*Work instruction:*
Scan the lines below for the string "reference" and copy every one that has it.

*Excerpted data:*
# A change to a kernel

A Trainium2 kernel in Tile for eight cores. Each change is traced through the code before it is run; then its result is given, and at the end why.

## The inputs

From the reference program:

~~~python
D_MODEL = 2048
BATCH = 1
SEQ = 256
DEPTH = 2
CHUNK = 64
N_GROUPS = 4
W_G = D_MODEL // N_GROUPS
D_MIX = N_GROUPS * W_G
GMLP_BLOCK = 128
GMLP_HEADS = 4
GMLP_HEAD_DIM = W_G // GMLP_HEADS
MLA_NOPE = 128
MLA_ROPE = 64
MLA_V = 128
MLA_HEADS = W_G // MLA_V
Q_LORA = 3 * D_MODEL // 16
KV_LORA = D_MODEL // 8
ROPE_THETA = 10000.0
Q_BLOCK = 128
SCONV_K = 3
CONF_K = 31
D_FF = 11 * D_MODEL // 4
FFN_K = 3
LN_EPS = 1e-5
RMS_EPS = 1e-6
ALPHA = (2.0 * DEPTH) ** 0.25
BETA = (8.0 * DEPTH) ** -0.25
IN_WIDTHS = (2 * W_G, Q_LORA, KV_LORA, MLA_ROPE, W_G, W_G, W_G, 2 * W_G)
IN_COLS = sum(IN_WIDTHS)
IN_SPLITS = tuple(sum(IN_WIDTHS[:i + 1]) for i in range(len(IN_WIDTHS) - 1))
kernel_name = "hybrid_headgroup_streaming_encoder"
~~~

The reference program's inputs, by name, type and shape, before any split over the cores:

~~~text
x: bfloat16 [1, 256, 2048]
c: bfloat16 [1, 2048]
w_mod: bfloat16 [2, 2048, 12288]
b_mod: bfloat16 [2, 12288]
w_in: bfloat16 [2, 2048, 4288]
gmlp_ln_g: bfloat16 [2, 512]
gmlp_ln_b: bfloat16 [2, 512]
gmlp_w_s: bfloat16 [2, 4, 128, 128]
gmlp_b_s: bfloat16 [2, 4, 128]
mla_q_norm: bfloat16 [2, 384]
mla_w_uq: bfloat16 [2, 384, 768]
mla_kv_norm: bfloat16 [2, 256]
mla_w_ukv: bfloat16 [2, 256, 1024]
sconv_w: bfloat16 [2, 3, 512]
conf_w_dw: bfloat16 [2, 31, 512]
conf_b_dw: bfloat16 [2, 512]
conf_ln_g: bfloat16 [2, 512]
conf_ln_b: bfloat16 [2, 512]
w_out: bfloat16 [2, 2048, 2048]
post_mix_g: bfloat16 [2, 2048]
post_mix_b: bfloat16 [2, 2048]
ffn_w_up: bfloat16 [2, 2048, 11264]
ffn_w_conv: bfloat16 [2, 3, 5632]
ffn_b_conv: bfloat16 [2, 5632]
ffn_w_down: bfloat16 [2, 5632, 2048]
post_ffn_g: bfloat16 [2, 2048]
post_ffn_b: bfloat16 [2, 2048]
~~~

*Exercise answer:*
From the reference program:
The reference program's inputs, by name, type and shape, before any split over the cores:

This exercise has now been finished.